-- Aim of the exercise --
Each record is to be given again without alteration.

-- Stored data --
--- START ---
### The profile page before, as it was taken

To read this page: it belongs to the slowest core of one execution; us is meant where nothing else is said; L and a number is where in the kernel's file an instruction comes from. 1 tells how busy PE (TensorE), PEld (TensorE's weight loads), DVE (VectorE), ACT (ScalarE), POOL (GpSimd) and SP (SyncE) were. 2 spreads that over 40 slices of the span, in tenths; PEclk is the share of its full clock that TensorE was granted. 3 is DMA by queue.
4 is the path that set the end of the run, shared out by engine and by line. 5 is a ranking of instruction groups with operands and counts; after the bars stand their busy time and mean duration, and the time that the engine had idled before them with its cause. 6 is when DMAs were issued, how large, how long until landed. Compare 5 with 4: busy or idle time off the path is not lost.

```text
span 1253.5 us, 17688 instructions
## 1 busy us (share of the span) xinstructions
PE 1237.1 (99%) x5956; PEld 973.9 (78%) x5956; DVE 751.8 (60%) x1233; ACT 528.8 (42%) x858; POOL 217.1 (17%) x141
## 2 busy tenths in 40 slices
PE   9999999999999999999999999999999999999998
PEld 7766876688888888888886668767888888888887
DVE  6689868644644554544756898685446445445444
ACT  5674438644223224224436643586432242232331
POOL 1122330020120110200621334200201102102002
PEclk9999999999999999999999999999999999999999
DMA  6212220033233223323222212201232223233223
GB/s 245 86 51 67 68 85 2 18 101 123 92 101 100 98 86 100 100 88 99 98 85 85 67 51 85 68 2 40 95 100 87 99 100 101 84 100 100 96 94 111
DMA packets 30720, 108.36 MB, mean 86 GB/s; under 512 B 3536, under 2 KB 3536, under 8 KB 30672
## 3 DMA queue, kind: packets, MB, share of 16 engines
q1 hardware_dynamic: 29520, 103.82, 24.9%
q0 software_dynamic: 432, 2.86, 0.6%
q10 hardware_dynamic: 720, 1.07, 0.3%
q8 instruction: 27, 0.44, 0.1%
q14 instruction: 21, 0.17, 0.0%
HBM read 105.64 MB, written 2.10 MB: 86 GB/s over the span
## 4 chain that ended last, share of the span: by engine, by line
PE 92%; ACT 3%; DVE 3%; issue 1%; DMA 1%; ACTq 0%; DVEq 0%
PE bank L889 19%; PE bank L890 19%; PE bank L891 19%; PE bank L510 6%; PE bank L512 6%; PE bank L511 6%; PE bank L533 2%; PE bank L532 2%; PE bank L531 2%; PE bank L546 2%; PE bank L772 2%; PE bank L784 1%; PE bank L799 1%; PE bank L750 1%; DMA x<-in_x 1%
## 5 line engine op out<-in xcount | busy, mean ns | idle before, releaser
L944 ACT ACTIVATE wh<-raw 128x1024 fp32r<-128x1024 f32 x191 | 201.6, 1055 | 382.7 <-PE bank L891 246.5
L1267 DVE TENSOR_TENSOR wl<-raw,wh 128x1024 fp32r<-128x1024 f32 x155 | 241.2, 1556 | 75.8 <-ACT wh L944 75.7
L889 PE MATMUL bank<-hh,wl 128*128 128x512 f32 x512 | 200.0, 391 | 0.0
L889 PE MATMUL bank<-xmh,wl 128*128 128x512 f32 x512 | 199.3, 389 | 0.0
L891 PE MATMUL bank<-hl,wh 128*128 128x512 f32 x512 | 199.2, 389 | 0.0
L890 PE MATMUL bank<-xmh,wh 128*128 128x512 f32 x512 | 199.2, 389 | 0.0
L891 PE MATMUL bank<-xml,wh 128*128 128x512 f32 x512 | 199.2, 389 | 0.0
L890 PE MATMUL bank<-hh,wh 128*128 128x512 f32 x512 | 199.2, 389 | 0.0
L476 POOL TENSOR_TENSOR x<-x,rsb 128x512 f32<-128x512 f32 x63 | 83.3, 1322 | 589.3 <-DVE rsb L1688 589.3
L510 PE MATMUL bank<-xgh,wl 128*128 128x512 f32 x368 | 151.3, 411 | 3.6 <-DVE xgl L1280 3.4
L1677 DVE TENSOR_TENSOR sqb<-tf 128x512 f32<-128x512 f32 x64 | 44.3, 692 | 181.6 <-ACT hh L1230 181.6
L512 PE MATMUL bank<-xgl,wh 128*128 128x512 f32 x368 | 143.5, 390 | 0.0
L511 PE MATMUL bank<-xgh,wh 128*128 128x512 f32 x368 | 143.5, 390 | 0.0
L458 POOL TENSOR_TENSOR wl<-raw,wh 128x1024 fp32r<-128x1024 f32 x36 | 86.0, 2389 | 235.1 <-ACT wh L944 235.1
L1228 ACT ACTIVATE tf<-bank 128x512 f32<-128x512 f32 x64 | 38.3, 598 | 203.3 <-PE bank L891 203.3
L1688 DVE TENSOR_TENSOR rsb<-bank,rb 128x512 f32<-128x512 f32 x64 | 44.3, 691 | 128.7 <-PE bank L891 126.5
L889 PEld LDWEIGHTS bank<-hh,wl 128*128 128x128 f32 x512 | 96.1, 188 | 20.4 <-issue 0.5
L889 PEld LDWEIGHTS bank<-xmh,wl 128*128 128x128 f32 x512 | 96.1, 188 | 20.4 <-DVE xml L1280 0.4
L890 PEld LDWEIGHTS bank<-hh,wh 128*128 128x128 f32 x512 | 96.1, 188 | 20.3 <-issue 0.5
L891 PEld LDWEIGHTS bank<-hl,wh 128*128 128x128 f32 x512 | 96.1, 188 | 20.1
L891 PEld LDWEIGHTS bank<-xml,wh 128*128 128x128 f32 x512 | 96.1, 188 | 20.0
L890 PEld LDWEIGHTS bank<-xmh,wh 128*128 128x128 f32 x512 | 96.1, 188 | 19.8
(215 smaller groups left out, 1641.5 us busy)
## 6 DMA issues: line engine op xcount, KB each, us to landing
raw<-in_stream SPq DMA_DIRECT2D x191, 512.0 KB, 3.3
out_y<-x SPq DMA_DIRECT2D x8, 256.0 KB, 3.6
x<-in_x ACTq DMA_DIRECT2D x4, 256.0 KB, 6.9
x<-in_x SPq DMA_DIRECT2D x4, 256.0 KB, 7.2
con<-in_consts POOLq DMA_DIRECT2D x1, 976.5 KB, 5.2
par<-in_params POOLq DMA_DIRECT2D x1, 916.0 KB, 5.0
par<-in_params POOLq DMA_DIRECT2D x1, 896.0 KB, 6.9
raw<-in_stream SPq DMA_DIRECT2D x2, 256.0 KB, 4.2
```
--- END ---
-- Output below --
### The profile page before, as it was taken

To read this page: it belongs to the slowest core of one execution; us is meant where nothing else is said; L and a number is where in the kernel's file an instruction comes from. 1 tells how busy PE (TensorE), PEld (TensorE's weight loads), DVE (VectorE), ACT (ScalarE), POOL (GpSimd) and SP (SyncE) were. 2 spreads that over 40 slices of the span, in tenths; PEclk is the share of its full clock that TensorE was granted. 3 is DMA by queue.
4 is the path that set the end of the run, shared out by engine and by line. 5 is a ranking of instruction groups with operands and counts; after the bars stand their busy time and mean duration, and the time that the engine had idled before them with its cause. 6 is when DMAs were issued, how large, how long until landed. Compare 5 with 4: busy or idle time off the path is not lost.

```text
span 1253.5 us, 17688 instructions
## 1 busy us (share of the span) xinstructions
PE 1237.1 (99%) x5956; PEld 973.9 (78%) x5956; DVE 751.8 (60%) x1233; ACT 528.8 (42%) x858; POOL 217.1 (17%) x141
## 2 busy tenths in 40 slices
PE   9999999999999999999999999999999999999998
PEld 7766876688888888888886668767888888888887
DVE  6689868644644554544756898685446445445444
ACT  5674438644223224224436643586432242232331
POOL 1122330020120110200621334200201102102002
PEclk9999999999999999999999999999999999999999
DMA  6212220033233223323222212201232223233223
GB/s 245 86 51 67 68 85 2 18 101 123 92 101 100 98 86 100 100 88 99 98 85 85 67 51 85 68 2 40 95 100 87 99 100 101 84 100 100 96 94 111
DMA packets 30720, 108.36 MB, mean 86 GB/s; under 512 B 3536, under 2 KB 3536, under 8 KB 30672
## 3 DMA queue, kind: packets, MB, share of 16 engines
q1 hardware_dynamic: 29520, 103.82, 24.9%
q0 software_dynamic: 432, 2.86, 0.6%
q10 hardware_dynamic: 720, 1.07, 0.3%
q8 instruction: 27, 0.44, 0.1%
q14 instruction: 21, 0.17, 0.0%
HBM read 105.64 MB, written 2.10 MB: 86 GB/s over the span
## 4 chain that ended last, share of the span: by engine, by line
PE 92%; ACT 3%; DVE 3%; issue 1%; DMA 1%; ACTq 0%; DVEq 0%
PE bank L889 19%; PE bank L890 19%; PE bank L891 19%; PE bank L510 6%; PE bank L512 6%; PE bank L511 6%; PE bank L533 2%; PE bank L532 2%; PE bank L531 2%; PE bank L546 2%; PE bank L772 2%; PE bank L784 1%; PE bank L799 1%; PE bank L750 1%; DMA x<-in_x 1%
## 5 line engine op out<-in xcount | busy, mean ns | idle before, releaser
L944 ACT ACTIVATE wh<-raw 128x1024 fp32r<-128x1024 f32 x191 | 201.6, 1055 | 382.7 <-PE bank L891 246.5
L1267 DVE TENSOR_TENSOR wl<-raw,wh 128x1024 fp32r<-128x1024 f32 x155 | 241.2, 1556 | 75.8 <-ACT wh L944 75.7
L889 PE MATMUL bank<-hh,wl 128*128 128x512 f32 x512 | 200.0, 391 | 0.0
L889 PE MATMUL bank<-xmh,wl 128*128 128x512 f32 x512 | 199.3, 389 | 0.0
L891 PE MATMUL bank<-hl,wh 128*128 128x512 f32 x512 | 199.2, 389 | 0.0
L890 PE MATMUL bank<-xmh,wh 128*128 128x512 f32 x512 | 199.2, 389 | 0.0
L891 PE MATMUL bank<-xml,wh 128*128 128x512 f32 x512 | 199.2, 389 | 0.0
L890 PE MATMUL bank<-hh,wh 128*128 128x512 f32 x512 | 199.2, 389 | 0.0
L476 POOL TENSOR_TENSOR x<-x,rsb 128x512 f32<-128x512 f32 x63 | 83.3, 1322 | 589.3 <-DVE rsb L1688 589.3
L510 PE MATMUL bank<-xgh,wl 128*128 128x512 f32 x368 | 151.3, 411 | 3.6 <-DVE xgl L1280 3.4
L1677 DVE TENSOR_TENSOR sqb<-tf 128x512 f32<-128x512 f32 x64 | 44.3, 692 | 181.6 <-ACT hh L1230 181.6
L512 PE MATMUL bank<-xgl,wh 128*128 128x512 f32 x368 | 143.5, 390 | 0.0
L511 PE MATMUL bank<-xgh,wh 128*128 128x512 f32 x368 | 143.5, 390 | 0.0
L458 POOL TENSOR_TENSOR wl<-raw,wh 128x1024 fp32r<-128x1024 f32 x36 | 86.0, 2389 | 235.1 <-ACT wh L944 235.1
L1228 ACT ACTIVATE tf<-bank 128x512 f32<-128x512 f32 x64 | 38.3, 598 | 203.3 <-PE bank L891 203.3
L1688 DVE TENSOR_TENSOR rsb<-bank,rb 128x512 f32<-128x512 f32 x64 | 44.3, 691 | 128.7 <-PE bank L891 126.5
L889 PEld LDWEIGHTS bank<-hh,wl 128*128 128x128 f32 x512 | 96.1, 188 | 20.4 <-issue 0.5
L889 PEld LDWEIGHTS bank<-xmh,wl 128*128 128x128 f32 x512 | 96.1, 188 | 20.4 <-DVE xml L1280 0.4
L890 PEld LDWEIGHTS bank<-hh,wh 128*128 128x128 f32 x512 | 96.1, 188 | 20.3 <-issue 0.5
L891 PEld LDWEIGHTS bank<-hl,wh 128*128 128x128 f32 x512 | 96.1, 188 | 20.1
L891 PEld LDWEIGHTS bank<-xml,wh 128*128 128x128 f32 x512 | 96.1, 188 | 20.0
L890 PEld LDWEIGHTS bank<-xmh,wh 128*128 128x128 f32 x512 | 96.1, 188 | 19.8
(215 smaller groups left out, 1641.5 us busy)
## 6 DMA issues: line engine op xcount, KB each, us to landing
raw<-in_stream SPq DMA_DIRECT2D x191, 512.0 KB, 3.3
out_y<-x SPq DMA_DIRECT2D x8, 256.0 KB, 3.6
x<-in_x ACTq DMA_DIRECT2D x4, 256.0 KB, 6.9
x<-in_x SPq DMA_DIRECT2D x4, 256.0 KB, 7.2
con<-in_consts POOLq DMA_DIRECT2D x1, 976.5 KB, 5.2
par<-in_params POOLq DMA_DIRECT2D x1, 916.0 KB, 5.0
par<-in_params POOLq DMA_DIRECT2D x1, 896.0 KB, 6.9
raw<-in_stream SPq DMA_DIRECT2D x2, 256.0 KB, 4.2
```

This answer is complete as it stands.